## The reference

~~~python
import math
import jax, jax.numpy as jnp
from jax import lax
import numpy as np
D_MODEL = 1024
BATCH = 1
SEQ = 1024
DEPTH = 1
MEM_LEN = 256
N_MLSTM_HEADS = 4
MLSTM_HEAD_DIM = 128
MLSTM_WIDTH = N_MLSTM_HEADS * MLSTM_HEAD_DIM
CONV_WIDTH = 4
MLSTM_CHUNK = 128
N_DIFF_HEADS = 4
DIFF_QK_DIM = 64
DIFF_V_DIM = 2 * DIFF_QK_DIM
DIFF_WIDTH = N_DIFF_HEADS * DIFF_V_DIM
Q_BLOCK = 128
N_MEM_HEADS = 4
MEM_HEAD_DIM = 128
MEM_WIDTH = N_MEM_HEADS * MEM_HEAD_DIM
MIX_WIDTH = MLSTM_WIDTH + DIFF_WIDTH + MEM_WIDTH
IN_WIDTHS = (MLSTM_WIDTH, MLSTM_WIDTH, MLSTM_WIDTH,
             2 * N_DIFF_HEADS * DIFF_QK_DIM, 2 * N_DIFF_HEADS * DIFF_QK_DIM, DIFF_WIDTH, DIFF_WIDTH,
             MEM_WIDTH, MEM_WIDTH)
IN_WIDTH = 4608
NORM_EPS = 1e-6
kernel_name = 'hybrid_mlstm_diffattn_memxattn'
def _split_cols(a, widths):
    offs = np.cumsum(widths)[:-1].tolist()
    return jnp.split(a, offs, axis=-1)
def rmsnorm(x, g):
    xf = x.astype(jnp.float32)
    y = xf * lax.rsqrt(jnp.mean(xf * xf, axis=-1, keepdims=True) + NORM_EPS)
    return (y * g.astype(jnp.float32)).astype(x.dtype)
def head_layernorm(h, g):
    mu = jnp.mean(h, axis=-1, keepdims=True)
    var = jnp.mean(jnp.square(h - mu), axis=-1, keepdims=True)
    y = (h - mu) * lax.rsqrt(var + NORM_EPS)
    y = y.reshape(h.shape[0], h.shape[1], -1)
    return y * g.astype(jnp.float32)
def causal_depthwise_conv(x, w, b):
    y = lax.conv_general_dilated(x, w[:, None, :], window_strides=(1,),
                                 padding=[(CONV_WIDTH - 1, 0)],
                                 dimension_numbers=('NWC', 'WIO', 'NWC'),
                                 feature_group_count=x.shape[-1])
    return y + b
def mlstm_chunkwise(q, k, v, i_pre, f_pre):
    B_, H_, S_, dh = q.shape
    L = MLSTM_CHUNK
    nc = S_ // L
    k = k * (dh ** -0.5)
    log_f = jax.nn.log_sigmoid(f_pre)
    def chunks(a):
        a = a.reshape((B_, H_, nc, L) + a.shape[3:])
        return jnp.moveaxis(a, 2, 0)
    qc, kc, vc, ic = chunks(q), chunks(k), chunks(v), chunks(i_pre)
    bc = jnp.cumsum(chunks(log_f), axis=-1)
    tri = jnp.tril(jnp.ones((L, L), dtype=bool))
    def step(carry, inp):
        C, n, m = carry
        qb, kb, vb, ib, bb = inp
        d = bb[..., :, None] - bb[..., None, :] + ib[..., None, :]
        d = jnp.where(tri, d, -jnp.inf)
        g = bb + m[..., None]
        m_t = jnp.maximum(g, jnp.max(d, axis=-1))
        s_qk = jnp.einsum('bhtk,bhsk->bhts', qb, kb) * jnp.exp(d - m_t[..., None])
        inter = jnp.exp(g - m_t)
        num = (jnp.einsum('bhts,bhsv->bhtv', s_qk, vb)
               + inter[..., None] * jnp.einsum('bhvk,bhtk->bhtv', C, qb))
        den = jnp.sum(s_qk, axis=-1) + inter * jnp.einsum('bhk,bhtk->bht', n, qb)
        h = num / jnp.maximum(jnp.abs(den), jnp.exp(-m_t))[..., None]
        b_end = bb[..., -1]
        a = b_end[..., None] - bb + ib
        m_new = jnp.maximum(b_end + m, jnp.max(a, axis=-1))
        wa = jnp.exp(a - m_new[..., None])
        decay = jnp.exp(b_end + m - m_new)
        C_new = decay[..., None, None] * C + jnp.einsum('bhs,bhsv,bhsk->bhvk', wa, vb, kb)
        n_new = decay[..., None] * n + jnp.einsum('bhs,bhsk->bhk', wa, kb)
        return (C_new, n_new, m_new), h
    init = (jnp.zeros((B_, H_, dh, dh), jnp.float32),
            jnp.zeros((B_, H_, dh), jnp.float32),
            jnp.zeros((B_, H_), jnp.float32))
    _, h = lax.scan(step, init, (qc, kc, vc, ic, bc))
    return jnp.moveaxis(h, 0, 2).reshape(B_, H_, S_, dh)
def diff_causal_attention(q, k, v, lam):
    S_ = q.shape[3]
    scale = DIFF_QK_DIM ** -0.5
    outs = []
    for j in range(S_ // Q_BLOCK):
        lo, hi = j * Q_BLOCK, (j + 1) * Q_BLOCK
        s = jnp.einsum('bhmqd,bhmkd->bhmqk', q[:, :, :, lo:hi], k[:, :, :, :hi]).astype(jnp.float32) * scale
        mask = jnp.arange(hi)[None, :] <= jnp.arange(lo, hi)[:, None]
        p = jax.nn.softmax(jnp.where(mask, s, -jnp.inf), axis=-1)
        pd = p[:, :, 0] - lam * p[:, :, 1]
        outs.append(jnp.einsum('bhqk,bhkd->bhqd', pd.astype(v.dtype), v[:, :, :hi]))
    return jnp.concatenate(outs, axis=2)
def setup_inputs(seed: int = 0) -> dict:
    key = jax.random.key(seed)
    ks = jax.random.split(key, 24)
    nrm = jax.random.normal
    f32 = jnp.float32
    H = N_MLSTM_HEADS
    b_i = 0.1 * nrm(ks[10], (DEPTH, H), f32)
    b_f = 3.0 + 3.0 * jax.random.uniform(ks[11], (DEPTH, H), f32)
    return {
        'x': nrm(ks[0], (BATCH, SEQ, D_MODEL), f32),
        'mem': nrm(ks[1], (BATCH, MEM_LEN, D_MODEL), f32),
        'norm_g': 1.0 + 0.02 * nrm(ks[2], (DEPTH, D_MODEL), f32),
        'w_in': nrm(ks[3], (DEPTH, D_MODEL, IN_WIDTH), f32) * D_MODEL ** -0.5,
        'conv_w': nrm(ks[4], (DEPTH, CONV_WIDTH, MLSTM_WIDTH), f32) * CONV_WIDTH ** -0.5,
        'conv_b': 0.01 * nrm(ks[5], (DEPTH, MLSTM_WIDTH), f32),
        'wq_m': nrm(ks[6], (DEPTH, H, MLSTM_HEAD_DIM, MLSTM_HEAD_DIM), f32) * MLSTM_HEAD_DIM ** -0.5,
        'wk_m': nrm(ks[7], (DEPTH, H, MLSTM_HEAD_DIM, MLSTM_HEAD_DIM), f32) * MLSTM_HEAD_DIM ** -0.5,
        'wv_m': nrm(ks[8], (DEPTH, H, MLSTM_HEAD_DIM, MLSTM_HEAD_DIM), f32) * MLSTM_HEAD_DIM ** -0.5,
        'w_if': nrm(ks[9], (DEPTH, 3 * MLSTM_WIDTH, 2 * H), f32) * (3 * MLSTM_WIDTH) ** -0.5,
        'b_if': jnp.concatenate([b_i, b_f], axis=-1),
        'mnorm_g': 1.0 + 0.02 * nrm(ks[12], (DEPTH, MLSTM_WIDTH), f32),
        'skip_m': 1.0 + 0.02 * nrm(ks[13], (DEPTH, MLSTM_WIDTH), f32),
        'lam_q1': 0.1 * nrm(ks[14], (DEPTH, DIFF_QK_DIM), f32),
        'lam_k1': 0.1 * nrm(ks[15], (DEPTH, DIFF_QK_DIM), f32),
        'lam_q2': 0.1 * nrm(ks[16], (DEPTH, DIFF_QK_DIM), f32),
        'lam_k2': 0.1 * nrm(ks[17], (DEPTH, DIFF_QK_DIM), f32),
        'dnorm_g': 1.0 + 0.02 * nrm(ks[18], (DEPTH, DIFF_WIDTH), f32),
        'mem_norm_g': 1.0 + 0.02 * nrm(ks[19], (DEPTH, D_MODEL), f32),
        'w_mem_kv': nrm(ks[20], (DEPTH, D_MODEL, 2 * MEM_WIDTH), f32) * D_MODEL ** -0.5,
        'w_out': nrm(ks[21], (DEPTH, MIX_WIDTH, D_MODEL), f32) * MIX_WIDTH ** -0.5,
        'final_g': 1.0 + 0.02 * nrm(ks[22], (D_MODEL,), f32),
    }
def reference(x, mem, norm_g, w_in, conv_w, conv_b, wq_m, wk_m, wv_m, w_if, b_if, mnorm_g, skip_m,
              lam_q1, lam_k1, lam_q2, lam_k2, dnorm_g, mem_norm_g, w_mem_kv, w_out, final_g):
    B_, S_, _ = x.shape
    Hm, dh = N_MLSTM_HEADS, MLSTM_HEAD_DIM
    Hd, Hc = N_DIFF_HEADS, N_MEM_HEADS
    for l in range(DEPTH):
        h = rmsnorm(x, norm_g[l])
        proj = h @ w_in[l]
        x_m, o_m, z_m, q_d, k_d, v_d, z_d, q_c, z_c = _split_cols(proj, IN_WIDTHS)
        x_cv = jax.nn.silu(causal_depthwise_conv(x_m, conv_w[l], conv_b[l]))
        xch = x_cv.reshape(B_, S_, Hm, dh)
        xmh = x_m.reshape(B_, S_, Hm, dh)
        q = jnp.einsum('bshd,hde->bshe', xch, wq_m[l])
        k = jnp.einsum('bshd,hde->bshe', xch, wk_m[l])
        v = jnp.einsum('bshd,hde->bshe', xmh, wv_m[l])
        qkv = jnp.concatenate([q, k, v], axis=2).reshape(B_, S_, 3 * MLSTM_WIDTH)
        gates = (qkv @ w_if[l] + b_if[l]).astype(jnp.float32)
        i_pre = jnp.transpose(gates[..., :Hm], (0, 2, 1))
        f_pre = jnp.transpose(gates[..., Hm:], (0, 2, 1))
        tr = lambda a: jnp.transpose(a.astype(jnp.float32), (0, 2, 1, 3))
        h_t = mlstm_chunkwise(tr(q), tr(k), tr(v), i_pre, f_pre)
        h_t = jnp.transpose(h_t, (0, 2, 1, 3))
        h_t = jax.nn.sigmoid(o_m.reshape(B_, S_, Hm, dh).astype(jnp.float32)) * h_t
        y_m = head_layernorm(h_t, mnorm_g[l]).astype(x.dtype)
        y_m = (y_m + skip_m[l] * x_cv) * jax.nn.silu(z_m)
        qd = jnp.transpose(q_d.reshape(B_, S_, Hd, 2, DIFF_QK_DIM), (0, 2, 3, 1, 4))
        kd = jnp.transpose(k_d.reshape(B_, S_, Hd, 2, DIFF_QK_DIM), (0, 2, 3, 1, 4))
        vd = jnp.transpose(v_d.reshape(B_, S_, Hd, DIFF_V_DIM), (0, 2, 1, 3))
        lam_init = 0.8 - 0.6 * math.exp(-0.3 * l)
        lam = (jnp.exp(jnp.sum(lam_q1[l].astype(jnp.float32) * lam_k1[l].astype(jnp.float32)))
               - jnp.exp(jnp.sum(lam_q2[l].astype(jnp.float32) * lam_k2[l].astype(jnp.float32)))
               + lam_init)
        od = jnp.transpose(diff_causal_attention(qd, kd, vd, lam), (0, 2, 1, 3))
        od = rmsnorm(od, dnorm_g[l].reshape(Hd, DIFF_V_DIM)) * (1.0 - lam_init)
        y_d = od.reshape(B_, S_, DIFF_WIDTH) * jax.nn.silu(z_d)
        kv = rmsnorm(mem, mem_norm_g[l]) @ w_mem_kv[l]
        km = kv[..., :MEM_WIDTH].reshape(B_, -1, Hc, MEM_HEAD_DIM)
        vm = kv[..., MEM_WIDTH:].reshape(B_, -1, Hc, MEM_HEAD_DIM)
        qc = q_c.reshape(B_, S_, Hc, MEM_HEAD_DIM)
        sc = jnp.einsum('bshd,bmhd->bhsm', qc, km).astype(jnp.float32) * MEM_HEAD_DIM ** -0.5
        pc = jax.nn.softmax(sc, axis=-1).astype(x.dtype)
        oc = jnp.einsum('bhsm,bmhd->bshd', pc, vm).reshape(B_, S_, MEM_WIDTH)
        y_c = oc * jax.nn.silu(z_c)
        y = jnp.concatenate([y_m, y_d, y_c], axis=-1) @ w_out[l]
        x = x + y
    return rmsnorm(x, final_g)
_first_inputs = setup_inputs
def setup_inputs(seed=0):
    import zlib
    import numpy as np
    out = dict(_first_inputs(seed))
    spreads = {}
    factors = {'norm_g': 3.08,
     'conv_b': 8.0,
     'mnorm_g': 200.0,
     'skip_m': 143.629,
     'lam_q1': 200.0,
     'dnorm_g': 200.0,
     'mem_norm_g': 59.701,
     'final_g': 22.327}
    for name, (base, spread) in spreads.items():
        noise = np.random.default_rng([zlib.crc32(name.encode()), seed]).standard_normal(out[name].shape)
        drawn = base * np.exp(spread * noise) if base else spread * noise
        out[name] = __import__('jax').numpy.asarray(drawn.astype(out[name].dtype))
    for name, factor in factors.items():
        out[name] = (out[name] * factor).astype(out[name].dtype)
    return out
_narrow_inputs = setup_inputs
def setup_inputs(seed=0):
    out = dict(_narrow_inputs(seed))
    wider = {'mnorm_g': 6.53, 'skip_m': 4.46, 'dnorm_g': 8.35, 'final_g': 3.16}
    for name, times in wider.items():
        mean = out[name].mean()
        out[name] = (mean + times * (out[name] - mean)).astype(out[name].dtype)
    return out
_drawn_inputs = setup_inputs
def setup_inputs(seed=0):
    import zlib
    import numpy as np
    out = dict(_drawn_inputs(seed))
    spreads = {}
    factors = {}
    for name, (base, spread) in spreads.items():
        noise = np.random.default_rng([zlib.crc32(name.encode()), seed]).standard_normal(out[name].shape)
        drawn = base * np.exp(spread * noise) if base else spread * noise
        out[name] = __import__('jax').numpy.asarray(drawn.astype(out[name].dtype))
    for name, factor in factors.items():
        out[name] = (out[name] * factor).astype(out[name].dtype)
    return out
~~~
************
◆ **What is needed**: Work out how many lines in the material contain the string "scale", then write that number and nothing more.

◆ **Finished task**: 2